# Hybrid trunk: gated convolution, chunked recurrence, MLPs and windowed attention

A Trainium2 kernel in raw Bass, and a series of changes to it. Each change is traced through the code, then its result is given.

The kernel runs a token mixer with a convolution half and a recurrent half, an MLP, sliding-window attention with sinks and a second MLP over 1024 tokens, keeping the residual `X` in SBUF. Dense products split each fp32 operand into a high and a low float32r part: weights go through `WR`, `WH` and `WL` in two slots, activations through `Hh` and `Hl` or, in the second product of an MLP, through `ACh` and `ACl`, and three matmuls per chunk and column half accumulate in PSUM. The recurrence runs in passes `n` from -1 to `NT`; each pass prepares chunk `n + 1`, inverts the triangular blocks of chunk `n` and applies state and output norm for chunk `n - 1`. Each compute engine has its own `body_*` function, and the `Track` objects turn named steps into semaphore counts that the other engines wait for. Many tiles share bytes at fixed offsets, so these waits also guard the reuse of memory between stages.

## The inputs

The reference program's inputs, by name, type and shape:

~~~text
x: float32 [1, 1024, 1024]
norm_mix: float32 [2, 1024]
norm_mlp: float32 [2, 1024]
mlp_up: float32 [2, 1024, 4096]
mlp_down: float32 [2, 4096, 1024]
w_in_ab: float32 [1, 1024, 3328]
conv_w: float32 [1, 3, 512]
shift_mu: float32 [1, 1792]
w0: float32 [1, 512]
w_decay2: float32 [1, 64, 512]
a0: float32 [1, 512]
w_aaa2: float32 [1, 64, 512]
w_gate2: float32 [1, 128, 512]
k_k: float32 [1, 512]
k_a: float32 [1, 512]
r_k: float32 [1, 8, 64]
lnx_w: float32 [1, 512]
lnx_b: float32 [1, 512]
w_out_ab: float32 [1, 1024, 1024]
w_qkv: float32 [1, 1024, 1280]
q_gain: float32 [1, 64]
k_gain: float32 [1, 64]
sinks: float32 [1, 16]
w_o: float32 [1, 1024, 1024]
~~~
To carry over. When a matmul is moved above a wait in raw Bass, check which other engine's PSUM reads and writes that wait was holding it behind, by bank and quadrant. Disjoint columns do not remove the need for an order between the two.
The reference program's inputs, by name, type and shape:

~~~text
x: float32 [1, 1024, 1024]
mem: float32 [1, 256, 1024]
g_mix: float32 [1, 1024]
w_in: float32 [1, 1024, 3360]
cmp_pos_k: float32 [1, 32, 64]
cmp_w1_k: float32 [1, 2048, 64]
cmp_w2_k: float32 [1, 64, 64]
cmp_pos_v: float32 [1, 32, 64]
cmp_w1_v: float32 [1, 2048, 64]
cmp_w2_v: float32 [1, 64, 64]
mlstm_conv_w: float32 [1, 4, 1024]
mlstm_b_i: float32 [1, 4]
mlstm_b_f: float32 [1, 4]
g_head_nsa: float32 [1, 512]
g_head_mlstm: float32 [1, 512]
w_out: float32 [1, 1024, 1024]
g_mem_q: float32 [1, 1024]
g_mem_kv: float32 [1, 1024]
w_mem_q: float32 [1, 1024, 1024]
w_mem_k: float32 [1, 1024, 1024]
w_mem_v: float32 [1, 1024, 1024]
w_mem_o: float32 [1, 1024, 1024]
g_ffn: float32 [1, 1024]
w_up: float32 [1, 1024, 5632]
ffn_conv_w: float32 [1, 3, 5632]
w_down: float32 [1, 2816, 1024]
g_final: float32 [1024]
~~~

:: The problem ::
In the listing above, which lines include the string "Bass"? Return every one of them.

:: Answer to this exercise ::
A Trainium2 kernel in raw Bass, and a series of changes to it. Each change is traced through the code, then its result is given.
To carry over. When a matmul is moved above a wait in raw Bass, check which other engine's PSUM reads and writes that wait was holding it behind, by bank and quadrant. Disjoint columns do not remove the need for an order between the two.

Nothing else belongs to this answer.